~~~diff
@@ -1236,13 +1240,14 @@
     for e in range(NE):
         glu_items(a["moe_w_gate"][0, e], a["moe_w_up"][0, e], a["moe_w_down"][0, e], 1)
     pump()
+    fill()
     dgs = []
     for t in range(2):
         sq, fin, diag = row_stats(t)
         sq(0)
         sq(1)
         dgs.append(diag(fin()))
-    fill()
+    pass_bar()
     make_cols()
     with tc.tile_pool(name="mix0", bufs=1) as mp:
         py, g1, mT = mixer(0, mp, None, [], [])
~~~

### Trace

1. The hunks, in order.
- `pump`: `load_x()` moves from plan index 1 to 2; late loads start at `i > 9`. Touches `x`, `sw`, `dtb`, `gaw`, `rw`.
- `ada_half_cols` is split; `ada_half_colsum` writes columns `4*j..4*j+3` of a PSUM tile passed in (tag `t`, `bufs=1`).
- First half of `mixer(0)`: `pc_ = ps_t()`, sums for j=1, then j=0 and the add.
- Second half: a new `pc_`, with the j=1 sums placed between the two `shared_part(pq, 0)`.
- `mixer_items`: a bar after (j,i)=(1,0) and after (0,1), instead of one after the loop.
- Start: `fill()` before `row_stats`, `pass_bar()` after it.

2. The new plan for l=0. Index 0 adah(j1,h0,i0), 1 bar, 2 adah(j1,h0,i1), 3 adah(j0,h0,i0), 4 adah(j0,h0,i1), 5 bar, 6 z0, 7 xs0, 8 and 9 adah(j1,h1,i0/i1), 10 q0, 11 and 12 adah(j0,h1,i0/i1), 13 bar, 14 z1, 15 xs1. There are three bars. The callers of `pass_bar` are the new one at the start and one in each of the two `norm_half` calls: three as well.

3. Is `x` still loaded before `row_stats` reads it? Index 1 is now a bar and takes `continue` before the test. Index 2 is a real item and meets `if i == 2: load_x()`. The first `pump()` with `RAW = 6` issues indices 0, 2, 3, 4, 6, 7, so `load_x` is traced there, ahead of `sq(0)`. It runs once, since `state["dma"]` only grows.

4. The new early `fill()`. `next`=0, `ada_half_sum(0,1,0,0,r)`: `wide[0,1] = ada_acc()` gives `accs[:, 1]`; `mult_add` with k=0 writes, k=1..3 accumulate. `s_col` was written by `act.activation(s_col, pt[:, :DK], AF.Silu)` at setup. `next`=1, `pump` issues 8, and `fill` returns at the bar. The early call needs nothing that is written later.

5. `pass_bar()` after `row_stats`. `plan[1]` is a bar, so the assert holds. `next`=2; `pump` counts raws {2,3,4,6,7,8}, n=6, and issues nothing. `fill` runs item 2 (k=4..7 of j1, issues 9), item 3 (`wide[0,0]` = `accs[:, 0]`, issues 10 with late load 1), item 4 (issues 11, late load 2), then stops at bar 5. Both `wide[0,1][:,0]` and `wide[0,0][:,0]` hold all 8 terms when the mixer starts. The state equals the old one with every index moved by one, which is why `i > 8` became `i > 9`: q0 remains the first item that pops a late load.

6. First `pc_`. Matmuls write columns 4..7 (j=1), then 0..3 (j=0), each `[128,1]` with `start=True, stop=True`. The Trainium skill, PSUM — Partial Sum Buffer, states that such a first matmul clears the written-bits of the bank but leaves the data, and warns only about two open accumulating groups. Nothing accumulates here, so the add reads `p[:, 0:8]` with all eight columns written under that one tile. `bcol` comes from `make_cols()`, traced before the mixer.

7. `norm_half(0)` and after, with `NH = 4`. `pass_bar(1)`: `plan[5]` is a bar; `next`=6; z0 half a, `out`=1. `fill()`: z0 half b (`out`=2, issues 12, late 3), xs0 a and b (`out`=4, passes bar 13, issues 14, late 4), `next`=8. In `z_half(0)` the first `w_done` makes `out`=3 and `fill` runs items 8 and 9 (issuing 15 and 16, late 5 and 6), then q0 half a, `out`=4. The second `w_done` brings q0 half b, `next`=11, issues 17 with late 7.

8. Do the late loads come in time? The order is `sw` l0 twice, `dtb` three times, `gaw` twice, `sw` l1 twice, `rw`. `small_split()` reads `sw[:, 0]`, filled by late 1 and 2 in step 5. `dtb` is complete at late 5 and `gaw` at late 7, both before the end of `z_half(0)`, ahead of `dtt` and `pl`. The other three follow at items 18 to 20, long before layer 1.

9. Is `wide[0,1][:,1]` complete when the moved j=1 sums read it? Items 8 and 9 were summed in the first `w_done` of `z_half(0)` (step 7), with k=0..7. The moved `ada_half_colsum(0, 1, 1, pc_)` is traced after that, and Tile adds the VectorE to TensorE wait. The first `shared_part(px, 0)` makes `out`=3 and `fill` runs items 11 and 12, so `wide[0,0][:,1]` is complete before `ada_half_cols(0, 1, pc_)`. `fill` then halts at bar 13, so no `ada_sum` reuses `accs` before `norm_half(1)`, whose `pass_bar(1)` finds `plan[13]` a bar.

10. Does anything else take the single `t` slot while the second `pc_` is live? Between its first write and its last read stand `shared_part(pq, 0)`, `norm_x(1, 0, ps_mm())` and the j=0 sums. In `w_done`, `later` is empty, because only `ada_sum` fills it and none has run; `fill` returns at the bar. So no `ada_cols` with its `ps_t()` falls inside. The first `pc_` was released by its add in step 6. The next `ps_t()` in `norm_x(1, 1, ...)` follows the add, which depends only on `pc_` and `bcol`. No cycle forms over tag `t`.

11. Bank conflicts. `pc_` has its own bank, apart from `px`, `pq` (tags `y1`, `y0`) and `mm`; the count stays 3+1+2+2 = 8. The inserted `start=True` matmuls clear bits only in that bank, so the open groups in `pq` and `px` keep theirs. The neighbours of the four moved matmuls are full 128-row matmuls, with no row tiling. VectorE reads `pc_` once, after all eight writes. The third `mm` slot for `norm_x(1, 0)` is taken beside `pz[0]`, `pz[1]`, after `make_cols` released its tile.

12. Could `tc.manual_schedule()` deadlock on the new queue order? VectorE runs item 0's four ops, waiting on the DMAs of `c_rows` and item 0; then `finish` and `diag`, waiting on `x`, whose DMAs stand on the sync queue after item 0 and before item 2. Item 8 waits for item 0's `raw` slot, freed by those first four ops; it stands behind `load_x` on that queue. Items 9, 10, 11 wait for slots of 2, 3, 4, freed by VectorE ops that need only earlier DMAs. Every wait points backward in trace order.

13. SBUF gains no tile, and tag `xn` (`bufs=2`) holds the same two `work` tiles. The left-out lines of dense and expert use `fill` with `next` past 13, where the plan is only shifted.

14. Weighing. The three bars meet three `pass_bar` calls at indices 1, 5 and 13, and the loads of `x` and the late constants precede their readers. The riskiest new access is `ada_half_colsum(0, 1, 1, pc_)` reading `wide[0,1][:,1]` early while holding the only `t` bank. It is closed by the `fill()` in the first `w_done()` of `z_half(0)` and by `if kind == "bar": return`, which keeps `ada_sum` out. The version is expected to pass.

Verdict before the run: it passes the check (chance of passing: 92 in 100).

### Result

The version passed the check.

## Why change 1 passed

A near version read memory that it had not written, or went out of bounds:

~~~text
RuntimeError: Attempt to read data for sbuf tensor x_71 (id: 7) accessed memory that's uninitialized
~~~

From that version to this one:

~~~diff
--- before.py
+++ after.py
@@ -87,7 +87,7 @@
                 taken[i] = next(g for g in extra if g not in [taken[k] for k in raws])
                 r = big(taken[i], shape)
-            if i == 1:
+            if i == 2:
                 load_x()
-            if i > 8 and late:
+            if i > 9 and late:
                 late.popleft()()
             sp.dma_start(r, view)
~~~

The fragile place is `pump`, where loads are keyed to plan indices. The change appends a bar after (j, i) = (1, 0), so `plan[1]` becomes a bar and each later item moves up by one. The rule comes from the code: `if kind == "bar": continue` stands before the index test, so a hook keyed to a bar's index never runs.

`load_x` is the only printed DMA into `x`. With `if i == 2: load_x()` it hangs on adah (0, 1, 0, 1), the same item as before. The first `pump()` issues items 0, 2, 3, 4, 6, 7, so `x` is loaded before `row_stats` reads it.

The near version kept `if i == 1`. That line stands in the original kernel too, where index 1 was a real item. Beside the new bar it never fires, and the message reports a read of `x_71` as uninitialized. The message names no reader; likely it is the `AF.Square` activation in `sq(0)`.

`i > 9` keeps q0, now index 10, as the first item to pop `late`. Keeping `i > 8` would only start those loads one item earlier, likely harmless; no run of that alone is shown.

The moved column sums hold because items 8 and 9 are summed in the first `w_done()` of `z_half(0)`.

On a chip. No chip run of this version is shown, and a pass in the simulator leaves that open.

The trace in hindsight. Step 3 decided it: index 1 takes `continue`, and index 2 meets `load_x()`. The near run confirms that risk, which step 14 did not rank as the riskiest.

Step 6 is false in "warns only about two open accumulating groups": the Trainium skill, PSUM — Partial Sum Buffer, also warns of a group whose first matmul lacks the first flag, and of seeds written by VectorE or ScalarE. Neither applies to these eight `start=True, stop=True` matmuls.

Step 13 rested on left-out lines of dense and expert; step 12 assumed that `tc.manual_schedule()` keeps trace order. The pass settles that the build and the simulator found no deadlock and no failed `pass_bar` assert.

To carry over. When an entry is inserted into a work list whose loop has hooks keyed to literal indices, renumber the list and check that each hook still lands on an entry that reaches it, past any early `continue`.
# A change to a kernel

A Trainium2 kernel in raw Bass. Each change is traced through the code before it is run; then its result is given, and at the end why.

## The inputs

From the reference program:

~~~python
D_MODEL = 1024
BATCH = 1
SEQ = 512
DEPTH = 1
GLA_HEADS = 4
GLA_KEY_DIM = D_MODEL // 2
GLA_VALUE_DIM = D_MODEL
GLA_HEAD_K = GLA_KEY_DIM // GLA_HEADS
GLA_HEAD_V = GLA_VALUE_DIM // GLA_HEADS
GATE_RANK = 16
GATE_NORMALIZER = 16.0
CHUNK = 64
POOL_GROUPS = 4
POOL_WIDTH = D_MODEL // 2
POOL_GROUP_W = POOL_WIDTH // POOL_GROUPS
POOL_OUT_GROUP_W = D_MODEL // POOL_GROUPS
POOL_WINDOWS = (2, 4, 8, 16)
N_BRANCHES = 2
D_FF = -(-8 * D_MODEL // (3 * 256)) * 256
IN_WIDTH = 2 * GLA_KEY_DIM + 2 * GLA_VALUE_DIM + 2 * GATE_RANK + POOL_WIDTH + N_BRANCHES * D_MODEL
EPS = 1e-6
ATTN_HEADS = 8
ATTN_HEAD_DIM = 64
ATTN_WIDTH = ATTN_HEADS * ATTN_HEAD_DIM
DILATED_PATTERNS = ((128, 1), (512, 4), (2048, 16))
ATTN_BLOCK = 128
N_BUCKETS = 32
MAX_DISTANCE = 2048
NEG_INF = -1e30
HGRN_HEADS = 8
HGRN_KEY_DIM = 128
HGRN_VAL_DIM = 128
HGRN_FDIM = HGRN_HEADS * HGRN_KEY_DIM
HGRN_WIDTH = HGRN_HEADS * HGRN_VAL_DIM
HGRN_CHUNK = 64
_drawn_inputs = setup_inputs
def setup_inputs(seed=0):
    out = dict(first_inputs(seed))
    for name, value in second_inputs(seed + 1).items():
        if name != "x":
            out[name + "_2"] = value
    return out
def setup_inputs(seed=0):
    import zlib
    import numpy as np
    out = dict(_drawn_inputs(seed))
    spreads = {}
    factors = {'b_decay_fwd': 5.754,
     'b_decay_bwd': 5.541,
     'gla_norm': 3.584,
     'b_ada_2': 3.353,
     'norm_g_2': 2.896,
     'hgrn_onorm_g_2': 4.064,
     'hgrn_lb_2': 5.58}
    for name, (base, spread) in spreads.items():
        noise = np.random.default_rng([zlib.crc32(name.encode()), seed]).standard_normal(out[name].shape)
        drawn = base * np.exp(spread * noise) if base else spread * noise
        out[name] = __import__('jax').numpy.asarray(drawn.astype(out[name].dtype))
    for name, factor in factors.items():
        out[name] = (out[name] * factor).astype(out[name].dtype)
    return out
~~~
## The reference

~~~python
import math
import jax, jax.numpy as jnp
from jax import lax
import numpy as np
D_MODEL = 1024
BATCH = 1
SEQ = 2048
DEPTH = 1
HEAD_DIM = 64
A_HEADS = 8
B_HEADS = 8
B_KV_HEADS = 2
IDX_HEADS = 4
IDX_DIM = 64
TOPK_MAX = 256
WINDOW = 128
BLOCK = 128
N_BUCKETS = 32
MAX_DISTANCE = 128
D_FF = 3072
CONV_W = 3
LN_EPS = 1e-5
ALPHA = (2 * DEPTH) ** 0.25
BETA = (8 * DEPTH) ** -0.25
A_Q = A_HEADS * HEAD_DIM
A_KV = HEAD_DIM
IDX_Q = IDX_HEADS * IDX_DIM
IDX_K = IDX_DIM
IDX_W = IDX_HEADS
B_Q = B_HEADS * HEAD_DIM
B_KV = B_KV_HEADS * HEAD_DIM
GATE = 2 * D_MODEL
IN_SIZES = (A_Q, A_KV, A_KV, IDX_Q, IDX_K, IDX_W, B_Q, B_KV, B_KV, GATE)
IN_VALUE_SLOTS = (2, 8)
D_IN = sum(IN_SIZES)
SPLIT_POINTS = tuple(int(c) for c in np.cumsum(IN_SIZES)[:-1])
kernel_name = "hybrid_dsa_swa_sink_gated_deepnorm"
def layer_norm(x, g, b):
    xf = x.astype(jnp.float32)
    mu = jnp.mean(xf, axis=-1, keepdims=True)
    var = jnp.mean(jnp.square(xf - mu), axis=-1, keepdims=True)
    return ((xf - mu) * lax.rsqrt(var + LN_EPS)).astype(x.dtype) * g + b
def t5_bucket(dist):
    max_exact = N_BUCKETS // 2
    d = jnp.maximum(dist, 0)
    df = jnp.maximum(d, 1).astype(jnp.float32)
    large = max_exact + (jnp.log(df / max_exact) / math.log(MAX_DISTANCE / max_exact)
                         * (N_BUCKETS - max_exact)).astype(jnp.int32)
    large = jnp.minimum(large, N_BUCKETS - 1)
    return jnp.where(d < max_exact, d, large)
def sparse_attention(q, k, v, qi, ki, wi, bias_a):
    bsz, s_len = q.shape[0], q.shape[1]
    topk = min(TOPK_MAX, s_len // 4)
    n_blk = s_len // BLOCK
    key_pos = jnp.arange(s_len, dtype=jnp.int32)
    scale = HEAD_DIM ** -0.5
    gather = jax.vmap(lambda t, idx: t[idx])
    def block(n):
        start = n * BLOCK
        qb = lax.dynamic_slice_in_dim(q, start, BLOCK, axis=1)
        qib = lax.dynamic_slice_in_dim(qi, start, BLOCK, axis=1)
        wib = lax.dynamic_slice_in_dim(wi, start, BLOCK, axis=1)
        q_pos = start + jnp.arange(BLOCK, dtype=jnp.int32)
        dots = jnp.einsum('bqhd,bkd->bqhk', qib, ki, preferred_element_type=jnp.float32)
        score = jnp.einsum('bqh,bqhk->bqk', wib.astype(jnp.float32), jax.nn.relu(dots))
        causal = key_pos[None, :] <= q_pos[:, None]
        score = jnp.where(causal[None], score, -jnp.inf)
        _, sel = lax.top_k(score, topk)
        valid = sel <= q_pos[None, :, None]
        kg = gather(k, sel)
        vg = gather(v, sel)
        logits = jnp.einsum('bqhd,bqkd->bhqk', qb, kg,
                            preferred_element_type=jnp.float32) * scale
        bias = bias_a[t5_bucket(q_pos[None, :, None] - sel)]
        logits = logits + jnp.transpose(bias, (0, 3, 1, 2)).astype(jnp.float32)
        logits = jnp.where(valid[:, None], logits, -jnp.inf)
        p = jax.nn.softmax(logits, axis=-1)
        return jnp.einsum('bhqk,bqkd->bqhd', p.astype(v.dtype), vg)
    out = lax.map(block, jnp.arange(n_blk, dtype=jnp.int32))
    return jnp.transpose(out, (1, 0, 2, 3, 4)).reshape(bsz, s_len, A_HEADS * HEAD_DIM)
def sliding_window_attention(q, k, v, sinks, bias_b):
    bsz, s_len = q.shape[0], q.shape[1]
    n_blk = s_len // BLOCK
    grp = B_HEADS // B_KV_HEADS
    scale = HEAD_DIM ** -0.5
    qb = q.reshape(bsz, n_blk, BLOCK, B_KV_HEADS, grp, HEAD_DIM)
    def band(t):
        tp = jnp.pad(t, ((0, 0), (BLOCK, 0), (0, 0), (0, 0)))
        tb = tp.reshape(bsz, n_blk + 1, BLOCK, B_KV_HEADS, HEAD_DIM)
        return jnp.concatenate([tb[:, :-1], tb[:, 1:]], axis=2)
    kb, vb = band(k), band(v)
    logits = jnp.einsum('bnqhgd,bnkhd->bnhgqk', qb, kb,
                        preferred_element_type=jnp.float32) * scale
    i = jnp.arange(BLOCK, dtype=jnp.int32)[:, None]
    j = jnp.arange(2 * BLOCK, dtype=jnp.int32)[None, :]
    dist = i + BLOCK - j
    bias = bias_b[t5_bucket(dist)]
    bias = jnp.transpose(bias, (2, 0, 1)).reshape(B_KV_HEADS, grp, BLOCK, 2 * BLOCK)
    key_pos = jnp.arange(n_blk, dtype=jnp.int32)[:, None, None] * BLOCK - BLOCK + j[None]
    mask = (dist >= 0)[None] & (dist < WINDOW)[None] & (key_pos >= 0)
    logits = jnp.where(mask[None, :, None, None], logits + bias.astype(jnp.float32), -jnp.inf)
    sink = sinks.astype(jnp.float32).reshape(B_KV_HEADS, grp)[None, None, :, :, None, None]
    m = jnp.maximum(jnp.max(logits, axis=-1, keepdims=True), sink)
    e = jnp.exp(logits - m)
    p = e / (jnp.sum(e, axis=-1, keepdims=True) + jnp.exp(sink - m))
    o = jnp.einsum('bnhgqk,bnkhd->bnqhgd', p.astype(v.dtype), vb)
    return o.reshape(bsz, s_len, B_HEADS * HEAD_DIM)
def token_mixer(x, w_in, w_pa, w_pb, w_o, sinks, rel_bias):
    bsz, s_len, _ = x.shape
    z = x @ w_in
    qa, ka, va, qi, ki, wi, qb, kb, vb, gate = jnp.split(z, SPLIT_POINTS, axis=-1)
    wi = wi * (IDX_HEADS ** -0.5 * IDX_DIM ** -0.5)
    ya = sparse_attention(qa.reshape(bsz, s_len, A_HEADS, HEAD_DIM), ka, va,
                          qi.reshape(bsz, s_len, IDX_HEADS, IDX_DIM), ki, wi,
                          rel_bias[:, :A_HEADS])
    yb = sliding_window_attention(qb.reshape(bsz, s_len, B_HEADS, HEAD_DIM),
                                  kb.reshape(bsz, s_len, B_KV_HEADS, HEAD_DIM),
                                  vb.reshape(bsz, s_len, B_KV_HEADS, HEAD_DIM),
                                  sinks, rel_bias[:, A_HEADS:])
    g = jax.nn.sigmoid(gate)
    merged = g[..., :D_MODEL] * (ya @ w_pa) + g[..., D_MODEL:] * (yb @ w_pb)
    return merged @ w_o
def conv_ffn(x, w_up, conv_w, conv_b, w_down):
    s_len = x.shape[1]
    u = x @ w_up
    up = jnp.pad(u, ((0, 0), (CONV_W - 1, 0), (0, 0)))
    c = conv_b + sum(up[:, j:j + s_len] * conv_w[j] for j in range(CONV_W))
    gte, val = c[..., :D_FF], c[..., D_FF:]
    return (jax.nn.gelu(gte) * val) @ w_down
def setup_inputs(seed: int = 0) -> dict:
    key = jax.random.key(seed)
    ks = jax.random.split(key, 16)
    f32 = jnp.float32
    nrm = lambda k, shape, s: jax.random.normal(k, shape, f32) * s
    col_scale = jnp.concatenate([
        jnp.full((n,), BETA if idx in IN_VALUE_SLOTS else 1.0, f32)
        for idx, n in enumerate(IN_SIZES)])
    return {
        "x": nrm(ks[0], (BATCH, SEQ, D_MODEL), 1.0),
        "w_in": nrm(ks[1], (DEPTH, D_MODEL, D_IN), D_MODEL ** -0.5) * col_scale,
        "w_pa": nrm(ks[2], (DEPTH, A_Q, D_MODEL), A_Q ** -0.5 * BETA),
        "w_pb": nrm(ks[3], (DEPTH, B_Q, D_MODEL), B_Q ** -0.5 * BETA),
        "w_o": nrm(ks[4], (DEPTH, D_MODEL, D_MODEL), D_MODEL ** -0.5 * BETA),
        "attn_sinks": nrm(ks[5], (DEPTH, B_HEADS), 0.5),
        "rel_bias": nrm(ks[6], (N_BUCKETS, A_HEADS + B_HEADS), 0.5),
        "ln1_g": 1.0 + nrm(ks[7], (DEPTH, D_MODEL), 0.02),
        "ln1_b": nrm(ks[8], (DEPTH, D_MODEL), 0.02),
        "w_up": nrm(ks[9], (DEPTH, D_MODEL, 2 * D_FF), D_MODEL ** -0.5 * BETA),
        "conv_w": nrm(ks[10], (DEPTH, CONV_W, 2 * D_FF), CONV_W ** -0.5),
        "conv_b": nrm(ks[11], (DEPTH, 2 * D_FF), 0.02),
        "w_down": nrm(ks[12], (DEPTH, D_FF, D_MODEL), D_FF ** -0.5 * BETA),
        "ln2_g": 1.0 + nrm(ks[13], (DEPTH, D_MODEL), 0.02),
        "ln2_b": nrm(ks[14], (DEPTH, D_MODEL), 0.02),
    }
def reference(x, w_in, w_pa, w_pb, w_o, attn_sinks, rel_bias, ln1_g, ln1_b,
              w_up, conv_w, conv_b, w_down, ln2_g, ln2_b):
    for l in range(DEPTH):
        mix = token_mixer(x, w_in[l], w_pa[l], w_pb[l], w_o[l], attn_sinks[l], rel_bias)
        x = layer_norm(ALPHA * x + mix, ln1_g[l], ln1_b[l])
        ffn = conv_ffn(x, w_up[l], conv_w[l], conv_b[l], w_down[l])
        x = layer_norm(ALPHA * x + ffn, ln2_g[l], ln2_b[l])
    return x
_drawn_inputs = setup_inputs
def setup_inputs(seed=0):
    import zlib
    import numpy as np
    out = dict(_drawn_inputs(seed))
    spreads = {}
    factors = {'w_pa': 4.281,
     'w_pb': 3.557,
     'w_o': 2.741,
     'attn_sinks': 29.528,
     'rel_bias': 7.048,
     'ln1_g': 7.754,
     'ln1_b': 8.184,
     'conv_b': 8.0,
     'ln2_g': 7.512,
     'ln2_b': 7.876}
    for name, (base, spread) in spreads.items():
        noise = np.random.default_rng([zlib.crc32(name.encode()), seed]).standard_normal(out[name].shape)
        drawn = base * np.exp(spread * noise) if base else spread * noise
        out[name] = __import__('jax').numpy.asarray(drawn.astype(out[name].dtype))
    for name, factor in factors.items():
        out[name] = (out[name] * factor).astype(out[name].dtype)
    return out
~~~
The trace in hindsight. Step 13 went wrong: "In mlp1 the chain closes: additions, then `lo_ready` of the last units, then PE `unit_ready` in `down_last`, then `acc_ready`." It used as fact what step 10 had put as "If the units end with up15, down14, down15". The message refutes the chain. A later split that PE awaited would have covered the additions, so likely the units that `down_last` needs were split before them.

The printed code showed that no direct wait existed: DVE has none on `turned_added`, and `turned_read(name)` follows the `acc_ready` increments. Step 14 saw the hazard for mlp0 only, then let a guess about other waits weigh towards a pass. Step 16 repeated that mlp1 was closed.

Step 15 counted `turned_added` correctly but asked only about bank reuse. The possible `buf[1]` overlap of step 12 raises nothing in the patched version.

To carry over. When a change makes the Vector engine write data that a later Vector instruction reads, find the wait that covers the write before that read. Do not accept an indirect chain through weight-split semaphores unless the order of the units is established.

* Assignment *
Look above for the line holding "in trace order." and the line holding "13. SBUF gains", then output exactly those two lines and every line between them, nothing more.

* Result below *
12. Could `tc.manual_schedule()` deadlock on the new queue order? VectorE runs item 0's four ops, waiting on the DMAs of `c_rows` and item 0; then `finish` and `diag`, waiting on `x`, whose DMAs stand on the sync queue after item 0 and before item 2. Item 8 waits for item 0's `raw` slot, freed by those first four ops; it stands behind `load_x` on that queue. Items 9, 10, 11 wait for slots of 2, 3, 4, freed by VectorE ops that need only earlier DMAs. Every wait points backward in trace order.

13. SBUF gains no tile, and tag `xn` (`bufs=2`) holds the same two `work` tiles. The left-out lines of dense and expert use `fill` with `next` past 13, where the plan is only shifted.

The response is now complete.